* _What to produce_
Beginning with the very first line, please reproduce the entries exactly through the line containing "### What does the change do?".

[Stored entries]

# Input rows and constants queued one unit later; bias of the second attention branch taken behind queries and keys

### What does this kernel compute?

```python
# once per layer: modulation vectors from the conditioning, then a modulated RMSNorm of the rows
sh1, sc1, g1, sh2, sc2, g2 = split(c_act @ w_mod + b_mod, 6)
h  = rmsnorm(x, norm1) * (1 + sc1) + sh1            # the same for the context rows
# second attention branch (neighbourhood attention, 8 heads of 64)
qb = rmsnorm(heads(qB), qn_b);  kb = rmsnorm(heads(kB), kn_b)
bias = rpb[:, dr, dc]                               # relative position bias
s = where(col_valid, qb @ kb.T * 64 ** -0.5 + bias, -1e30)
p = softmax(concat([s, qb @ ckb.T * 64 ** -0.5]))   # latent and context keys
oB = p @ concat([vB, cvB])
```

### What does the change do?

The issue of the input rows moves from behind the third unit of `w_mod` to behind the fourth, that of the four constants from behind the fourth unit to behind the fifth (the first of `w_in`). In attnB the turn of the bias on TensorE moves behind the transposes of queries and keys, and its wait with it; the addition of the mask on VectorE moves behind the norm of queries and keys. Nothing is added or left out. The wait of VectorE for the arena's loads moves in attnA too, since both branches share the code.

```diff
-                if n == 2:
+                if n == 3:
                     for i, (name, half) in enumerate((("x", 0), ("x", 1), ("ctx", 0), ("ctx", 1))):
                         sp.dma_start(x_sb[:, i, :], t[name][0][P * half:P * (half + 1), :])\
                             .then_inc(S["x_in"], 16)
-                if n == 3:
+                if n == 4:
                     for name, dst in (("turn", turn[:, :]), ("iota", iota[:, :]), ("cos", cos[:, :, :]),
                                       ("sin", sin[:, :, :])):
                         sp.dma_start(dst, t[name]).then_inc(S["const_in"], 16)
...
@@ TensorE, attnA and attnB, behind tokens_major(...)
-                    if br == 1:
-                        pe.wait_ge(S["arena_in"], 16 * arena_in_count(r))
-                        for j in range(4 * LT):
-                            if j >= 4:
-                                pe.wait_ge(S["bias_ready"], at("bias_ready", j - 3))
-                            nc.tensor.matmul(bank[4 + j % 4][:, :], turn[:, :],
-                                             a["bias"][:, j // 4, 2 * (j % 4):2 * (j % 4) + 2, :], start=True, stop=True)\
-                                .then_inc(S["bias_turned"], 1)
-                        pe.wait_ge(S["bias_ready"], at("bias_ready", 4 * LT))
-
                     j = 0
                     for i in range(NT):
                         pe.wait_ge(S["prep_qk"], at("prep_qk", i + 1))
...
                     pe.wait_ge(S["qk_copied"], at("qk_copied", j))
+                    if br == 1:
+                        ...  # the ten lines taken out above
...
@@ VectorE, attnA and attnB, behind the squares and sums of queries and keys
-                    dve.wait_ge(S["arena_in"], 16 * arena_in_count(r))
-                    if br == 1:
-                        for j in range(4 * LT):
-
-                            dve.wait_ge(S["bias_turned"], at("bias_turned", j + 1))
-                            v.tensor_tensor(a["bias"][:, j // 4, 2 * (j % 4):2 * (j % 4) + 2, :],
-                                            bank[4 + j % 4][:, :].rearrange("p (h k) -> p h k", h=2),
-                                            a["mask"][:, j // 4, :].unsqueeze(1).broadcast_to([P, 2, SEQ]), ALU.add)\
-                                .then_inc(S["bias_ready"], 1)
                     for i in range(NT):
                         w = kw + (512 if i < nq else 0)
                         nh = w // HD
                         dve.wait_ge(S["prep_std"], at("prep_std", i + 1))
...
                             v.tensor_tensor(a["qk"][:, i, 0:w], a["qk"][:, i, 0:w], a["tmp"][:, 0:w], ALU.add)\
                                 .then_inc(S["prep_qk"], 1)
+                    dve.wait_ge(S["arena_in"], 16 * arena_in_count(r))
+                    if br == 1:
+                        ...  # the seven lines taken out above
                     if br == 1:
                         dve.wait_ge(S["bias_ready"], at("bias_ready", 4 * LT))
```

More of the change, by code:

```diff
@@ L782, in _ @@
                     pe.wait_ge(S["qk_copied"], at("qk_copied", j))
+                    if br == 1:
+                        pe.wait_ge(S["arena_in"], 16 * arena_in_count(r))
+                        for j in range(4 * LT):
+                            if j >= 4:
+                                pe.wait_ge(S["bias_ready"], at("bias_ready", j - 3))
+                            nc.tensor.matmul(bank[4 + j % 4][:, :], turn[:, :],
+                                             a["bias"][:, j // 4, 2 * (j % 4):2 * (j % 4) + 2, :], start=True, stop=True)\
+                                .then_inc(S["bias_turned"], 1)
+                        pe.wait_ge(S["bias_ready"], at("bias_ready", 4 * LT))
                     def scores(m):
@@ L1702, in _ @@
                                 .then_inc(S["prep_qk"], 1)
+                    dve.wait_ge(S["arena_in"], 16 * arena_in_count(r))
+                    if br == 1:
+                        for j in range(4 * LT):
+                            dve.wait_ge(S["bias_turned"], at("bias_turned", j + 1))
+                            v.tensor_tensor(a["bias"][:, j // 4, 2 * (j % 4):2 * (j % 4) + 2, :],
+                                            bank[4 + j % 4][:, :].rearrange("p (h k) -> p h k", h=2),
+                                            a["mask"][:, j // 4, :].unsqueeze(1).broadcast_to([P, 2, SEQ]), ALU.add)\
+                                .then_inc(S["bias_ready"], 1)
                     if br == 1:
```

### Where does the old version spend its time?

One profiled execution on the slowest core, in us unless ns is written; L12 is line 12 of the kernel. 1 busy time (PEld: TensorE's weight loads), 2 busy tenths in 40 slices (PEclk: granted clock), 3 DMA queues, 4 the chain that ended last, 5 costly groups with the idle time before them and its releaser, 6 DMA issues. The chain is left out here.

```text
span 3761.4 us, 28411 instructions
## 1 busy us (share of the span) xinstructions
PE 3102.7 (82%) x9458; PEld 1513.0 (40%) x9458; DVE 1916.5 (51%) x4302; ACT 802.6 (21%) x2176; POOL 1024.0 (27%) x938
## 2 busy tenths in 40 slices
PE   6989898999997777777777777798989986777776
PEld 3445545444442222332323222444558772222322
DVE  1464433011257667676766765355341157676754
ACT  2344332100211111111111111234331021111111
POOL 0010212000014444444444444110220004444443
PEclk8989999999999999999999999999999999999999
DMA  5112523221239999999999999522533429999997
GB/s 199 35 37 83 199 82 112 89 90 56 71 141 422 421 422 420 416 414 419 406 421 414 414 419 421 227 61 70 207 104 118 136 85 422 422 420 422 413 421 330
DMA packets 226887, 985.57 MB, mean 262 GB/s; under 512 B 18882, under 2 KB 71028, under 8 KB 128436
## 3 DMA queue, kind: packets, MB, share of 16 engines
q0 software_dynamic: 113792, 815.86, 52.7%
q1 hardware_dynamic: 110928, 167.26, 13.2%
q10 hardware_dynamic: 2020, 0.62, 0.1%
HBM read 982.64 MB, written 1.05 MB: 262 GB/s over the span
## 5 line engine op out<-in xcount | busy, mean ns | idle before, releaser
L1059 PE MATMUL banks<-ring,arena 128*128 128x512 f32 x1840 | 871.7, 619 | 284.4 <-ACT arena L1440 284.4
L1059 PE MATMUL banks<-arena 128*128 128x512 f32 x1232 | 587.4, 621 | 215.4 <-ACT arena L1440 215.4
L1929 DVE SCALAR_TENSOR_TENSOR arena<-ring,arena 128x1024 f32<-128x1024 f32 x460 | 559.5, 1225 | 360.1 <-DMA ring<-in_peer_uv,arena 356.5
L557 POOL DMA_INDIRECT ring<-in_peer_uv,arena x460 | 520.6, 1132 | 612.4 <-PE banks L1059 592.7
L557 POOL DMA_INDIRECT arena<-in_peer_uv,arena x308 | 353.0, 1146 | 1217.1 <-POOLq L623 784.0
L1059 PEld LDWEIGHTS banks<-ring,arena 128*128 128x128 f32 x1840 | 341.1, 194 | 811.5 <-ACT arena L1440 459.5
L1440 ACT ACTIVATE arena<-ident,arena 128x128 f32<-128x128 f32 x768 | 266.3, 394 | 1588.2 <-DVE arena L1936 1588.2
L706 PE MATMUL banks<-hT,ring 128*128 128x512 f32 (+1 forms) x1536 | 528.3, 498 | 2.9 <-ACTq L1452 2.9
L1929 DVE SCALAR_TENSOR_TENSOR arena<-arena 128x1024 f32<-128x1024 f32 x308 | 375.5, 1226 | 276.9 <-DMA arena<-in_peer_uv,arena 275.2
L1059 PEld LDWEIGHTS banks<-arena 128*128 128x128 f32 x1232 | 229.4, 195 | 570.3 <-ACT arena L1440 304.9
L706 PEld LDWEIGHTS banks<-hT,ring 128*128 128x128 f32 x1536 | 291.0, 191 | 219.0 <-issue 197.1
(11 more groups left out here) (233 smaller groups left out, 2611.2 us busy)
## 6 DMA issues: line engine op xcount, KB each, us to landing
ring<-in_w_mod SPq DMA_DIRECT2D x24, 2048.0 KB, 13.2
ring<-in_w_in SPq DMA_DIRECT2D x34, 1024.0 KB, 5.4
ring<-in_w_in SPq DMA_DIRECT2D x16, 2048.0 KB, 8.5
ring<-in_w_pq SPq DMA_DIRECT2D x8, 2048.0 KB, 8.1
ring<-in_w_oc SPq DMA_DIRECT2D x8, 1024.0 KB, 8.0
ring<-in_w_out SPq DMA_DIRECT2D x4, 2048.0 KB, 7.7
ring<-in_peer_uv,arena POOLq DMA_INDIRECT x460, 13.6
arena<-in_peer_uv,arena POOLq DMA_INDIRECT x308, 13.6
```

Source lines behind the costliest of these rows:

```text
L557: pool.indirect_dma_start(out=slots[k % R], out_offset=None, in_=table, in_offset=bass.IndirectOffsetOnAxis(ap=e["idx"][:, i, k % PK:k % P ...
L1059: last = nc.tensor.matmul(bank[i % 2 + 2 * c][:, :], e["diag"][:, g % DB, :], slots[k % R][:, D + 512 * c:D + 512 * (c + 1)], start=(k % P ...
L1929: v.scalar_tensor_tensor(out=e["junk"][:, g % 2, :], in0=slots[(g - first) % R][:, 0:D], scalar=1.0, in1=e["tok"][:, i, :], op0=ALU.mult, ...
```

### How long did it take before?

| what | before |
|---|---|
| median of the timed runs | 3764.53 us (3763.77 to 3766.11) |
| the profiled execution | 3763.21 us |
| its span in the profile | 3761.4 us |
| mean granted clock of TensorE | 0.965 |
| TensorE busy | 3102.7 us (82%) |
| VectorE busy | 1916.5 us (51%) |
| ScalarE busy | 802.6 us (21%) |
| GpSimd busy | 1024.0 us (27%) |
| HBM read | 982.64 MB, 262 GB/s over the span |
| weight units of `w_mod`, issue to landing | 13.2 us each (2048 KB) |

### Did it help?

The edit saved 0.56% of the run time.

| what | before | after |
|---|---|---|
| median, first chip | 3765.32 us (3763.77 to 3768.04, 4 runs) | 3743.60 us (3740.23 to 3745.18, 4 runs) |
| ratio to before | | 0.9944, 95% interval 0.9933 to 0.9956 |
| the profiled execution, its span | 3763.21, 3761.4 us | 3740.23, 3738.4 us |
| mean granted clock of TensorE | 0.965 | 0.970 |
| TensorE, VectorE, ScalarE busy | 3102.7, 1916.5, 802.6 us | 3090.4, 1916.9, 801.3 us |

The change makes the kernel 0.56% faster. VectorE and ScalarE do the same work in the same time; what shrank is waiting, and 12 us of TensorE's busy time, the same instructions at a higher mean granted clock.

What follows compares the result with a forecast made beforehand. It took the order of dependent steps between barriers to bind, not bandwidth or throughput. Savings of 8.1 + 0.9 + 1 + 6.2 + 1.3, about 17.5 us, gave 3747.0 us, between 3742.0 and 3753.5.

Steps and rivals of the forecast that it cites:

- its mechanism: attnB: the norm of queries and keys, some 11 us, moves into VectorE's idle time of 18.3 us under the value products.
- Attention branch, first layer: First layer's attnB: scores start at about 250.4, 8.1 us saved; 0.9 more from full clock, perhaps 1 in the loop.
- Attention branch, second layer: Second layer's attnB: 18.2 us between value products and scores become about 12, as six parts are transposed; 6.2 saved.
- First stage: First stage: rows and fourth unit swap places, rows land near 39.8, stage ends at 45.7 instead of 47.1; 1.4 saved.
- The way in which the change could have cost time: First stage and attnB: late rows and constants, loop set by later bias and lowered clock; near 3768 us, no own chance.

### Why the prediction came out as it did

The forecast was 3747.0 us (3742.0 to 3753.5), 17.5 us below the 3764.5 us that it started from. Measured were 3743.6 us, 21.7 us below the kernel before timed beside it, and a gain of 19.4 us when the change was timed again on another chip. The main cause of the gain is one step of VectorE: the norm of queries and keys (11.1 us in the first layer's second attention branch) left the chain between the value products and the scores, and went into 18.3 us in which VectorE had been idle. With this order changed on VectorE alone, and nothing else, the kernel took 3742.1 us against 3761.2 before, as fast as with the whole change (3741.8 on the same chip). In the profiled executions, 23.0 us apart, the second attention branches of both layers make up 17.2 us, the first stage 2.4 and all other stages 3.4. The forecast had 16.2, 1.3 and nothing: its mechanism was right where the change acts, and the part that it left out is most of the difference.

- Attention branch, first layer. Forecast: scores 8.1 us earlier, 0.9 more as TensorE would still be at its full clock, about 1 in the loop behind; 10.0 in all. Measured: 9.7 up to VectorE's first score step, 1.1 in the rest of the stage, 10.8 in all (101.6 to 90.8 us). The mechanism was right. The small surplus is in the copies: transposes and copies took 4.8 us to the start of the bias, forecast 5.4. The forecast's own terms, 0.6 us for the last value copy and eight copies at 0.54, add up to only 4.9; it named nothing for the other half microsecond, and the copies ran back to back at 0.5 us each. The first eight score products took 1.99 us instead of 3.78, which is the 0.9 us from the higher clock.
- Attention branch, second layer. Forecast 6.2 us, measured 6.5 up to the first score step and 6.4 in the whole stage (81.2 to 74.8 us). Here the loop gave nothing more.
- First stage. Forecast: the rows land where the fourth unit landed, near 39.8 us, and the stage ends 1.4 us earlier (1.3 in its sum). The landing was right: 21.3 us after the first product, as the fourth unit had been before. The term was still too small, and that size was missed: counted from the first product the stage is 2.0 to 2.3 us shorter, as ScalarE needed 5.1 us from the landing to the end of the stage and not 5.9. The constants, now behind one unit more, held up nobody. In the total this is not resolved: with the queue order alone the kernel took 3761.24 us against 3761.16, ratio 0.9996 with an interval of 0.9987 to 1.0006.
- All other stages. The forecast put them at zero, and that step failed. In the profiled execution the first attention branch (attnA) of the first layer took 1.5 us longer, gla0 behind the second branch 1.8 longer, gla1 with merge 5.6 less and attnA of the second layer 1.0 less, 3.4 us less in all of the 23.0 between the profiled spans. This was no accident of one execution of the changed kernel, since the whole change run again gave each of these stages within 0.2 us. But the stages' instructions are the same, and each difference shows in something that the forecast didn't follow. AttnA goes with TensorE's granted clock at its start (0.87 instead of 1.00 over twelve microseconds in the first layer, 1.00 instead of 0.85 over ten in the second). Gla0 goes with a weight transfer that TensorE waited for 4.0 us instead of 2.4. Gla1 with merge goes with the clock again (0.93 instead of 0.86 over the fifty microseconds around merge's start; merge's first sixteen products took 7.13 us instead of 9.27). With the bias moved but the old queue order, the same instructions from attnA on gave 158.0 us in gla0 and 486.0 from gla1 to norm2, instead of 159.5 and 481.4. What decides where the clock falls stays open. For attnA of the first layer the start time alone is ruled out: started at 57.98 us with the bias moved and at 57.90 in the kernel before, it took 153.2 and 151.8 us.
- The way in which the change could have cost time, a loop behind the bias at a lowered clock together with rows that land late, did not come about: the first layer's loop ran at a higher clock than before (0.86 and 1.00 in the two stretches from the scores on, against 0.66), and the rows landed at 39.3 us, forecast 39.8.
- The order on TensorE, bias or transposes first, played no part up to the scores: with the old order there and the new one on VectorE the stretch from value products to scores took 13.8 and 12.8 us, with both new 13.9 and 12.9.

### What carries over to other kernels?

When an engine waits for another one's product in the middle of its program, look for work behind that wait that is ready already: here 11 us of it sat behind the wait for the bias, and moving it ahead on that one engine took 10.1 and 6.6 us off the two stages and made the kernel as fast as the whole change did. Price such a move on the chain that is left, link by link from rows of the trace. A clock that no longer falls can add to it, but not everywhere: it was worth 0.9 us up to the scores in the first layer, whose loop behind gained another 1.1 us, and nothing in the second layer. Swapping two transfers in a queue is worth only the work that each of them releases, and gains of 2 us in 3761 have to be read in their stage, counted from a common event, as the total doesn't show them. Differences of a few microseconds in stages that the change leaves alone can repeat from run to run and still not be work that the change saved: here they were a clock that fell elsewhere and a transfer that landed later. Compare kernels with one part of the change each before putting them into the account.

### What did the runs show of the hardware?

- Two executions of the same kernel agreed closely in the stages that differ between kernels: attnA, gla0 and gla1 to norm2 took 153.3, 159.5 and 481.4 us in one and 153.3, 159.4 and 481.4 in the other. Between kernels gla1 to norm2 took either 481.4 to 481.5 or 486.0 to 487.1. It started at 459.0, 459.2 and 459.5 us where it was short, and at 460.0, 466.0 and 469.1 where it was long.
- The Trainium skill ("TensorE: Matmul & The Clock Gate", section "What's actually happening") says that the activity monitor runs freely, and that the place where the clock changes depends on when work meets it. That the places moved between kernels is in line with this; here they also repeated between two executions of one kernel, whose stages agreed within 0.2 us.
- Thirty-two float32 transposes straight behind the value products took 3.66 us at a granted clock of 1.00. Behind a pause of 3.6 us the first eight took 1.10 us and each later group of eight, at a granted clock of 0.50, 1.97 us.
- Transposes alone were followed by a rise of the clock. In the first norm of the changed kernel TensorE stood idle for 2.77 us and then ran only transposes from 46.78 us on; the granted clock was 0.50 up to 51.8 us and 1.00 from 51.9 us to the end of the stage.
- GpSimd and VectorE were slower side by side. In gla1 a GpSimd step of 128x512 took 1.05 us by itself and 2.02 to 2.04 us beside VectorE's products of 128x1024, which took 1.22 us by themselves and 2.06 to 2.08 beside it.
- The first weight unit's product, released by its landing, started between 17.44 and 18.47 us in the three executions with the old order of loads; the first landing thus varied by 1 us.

* _Reply_
# Input rows and constants queued one unit later; bias of the second attention branch taken behind queries and keys

### What does this kernel compute?

```python
# once per layer: modulation vectors from the conditioning, then a modulated RMSNorm of the rows
sh1, sc1, g1, sh2, sc2, g2 = split(c_act @ w_mod + b_mod, 6)
h  = rmsnorm(x, norm1) * (1 + sc1) + sh1            # the same for the context rows
# second attention branch (neighbourhood attention, 8 heads of 64)
qb = rmsnorm(heads(qB), qn_b);  kb = rmsnorm(heads(kB), kn_b)
bias = rpb[:, dr, dc]                               # relative position bias
s = where(col_valid, qb @ kb.T * 64 ** -0.5 + bias, -1e30)
p = softmax(concat([s, qb @ ckb.T * 64 ** -0.5]))   # latent and context keys
oB = p @ concat([vB, cvB])
```

### What does the change do?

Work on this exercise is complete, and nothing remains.